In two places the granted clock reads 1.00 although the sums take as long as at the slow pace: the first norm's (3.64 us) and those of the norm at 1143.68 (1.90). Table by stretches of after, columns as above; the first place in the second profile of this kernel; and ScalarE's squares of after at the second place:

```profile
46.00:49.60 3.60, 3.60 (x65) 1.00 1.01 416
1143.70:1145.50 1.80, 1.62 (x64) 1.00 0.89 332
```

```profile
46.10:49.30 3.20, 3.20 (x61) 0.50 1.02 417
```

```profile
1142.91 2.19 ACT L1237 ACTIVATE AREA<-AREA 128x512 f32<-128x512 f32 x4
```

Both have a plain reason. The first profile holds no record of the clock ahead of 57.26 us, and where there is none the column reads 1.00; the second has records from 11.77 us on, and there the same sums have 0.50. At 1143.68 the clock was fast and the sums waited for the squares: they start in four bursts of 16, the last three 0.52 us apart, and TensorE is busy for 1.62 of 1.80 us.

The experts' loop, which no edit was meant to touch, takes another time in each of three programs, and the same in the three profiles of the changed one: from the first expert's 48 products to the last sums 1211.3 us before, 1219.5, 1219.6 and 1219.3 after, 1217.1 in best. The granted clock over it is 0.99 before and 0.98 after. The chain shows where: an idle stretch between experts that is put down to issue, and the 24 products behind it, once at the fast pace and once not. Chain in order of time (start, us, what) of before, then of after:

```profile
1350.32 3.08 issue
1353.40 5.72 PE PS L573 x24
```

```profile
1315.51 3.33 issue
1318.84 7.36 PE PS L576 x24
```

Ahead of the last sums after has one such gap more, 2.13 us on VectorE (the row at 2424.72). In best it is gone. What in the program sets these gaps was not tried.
* * * * *
| PROBLEM REQUIREMENTS |
Repeat the data above in full, word for word.

| OUTPUT |
In two places the granted clock reads 1.00 although the sums take as long as at the slow pace: the first norm's (3.64 us) and those of the norm at 1143.68 (1.90). Table by stretches of after, columns as above; the first place in the second profile of this kernel; and ScalarE's squares of after at the second place:

```profile
46.00:49.60 3.60, 3.60 (x65) 1.00 1.01 416
1143.70:1145.50 1.80, 1.62 (x64) 1.00 0.89 332
```

```profile
46.10:49.30 3.20, 3.20 (x61) 0.50 1.02 417
```

```profile
1142.91 2.19 ACT L1237 ACTIVATE AREA<-AREA 128x512 f32<-128x512 f32 x4
```

Both have a plain reason. The first profile holds no record of the clock ahead of 57.26 us, and where there is none the column reads 1.00; the second has records from 11.77 us on, and there the same sums have 0.50. At 1143.68 the clock was fast and the sums waited for the squares: they start in four bursts of 16, the last three 0.52 us apart, and TensorE is busy for 1.62 of 1.80 us.

The experts' loop, which no edit was meant to touch, takes another time in each of three programs, and the same in the three profiles of the changed one: from the first expert's 48 products to the last sums 1211.3 us before, 1219.5, 1219.6 and 1219.3 after, 1217.1 in best. The granted clock over it is 0.99 before and 0.98 after. The chain shows where: an idle stretch between experts that is put down to issue, and the 24 products behind it, once at the fast pace and once not. Chain in order of time (start, us, what) of before, then of after:

```profile
1350.32 3.08 issue
1353.40 5.72 PE PS L573 x24
```

```profile
1315.51 3.33 issue
1318.84 7.36 PE PS L576 x24
```

Ahead of the last sums after has one such gap more, 2.13 us on VectorE (the row at 2424.72). In best it is gone. What in the program sets these gaps was not tried.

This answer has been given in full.